### Aim of the exercise
Below are some records. Return exactly the lines from the one containing "stick's u0 as 0." through the one containing "4. h columns.", both included, and only those.

Stored records

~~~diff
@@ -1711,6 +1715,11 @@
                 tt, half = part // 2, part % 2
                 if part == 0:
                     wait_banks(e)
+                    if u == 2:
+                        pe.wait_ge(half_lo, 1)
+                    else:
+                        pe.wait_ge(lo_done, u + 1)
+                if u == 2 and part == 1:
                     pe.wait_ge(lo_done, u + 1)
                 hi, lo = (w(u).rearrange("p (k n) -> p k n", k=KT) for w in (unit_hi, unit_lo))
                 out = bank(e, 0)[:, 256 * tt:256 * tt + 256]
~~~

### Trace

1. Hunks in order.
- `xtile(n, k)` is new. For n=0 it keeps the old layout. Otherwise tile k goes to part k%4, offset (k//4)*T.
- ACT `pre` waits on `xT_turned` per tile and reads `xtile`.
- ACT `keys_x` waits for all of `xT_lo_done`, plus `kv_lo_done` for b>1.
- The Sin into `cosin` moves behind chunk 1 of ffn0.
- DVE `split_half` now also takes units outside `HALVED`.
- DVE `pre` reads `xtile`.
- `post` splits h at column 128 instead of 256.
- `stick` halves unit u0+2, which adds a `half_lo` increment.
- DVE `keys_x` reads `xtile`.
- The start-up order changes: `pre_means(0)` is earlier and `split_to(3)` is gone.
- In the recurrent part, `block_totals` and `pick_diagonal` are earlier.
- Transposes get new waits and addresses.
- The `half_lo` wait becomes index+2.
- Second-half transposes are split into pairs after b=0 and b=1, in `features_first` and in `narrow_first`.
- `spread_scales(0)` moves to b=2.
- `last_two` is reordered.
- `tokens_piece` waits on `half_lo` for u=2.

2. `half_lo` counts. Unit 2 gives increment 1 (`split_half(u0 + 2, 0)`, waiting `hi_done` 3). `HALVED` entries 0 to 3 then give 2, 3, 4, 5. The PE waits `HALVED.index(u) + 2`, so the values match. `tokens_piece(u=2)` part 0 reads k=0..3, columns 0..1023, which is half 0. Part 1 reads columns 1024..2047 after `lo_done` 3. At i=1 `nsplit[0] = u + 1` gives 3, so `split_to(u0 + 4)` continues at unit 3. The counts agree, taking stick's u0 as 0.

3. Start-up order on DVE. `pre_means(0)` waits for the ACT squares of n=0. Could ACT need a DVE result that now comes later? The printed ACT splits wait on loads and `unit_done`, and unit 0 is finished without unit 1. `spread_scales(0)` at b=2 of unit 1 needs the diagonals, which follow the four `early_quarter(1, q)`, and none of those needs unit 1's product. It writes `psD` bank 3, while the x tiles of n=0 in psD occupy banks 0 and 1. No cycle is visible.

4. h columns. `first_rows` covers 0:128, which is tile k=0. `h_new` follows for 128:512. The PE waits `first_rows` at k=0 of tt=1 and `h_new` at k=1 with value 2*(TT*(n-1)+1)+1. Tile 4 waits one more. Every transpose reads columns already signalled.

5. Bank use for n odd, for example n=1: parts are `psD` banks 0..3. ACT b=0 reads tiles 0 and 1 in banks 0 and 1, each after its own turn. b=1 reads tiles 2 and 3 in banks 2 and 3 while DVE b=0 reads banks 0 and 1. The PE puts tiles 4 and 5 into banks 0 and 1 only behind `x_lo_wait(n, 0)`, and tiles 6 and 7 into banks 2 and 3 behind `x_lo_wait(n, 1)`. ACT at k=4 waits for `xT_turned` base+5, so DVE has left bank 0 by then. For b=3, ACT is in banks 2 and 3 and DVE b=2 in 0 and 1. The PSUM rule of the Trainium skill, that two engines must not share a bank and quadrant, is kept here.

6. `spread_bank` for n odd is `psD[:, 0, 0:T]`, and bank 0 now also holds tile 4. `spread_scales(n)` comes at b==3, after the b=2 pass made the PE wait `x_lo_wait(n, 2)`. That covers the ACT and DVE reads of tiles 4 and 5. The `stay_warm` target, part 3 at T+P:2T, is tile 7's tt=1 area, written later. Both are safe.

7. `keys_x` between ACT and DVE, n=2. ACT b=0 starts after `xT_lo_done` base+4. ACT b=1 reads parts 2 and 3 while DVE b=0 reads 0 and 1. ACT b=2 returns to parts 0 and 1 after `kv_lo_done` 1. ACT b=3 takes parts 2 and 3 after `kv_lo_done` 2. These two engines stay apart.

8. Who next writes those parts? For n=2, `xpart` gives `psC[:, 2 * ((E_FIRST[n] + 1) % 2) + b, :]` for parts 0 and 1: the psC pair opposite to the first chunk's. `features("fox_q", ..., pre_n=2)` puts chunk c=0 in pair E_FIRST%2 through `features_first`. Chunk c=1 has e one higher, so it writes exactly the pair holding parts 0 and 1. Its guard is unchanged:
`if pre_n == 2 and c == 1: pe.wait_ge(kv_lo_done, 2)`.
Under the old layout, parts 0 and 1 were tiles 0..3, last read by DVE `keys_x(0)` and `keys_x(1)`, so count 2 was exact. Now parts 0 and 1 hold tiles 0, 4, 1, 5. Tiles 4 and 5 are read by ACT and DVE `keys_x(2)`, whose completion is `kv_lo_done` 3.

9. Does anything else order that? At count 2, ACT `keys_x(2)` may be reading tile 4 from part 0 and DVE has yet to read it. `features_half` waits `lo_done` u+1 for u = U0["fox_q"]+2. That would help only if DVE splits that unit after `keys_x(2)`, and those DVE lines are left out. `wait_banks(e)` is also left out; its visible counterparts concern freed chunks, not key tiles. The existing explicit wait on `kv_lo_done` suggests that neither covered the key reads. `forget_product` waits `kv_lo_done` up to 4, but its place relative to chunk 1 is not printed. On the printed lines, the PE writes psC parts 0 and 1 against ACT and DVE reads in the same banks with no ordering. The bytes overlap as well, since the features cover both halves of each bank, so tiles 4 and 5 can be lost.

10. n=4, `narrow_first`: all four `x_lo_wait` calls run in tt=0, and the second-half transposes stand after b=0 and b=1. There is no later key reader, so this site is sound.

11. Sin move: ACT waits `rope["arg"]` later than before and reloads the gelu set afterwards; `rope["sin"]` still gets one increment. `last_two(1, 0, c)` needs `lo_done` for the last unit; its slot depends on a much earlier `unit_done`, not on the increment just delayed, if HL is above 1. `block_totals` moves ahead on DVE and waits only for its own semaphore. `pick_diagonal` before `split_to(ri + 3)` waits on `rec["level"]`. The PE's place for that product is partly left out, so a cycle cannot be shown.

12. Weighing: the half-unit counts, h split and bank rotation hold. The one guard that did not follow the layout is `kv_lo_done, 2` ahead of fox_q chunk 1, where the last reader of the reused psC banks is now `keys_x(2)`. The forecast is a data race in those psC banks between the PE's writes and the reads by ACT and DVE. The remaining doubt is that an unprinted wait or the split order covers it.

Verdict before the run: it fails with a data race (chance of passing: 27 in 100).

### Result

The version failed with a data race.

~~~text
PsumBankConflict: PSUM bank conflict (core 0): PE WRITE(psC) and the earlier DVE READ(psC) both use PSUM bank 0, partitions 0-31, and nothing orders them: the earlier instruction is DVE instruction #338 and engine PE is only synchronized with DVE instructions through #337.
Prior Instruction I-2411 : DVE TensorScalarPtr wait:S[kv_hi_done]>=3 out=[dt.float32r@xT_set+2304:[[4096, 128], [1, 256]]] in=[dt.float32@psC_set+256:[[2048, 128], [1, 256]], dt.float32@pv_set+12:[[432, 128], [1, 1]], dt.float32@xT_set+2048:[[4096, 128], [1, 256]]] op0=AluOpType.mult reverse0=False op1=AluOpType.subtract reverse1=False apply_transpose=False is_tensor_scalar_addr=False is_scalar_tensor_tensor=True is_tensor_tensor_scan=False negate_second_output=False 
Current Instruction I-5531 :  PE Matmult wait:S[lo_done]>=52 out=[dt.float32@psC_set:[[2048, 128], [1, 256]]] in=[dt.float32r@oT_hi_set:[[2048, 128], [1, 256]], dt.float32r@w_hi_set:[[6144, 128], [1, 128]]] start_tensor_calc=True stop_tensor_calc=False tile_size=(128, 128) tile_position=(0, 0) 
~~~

### Answer to this problem
2. `half_lo` counts. Unit 2 gives increment 1 (`split_half(u0 + 2, 0)`, waiting `hi_done` 3). `HALVED` entries 0 to 3 then give 2, 3, 4, 5. The PE waits `HALVED.index(u) + 2`, so the values match. `tokens_piece(u=2)` part 0 reads k=0..3, columns 0..1023, which is half 0. Part 1 reads columns 1024..2047 after `lo_done` 3. At i=1 `nsplit[0] = u + 1` gives 3, so `split_to(u0 + 4)` continues at unit 3. The counts agree, taking stick's u0 as 0.

3. Start-up order on DVE. `pre_means(0)` waits for the ACT squares of n=0. Could ACT need a DVE result that now comes later? The printed ACT splits wait on loads and `unit_done`, and unit 0 is finished without unit 1. `spread_scales(0)` at b=2 of unit 1 needs the diagonals, which follow the four `early_quarter(1, q)`, and none of those needs unit 1's product. It writes `psD` bank 3, while the x tiles of n=0 in psD occupy banks 0 and 1. No cycle is visible.

4. h columns. `first_rows` covers 0:128, which is tile k=0. `h_new` follows for 128:512. The PE waits `first_rows` at k=0 of tt=1 and `h_new` at k=1 with value 2*(TT*(n-1)+1)+1. Tile 4 waits one more. Every transpose reads columns already signalled.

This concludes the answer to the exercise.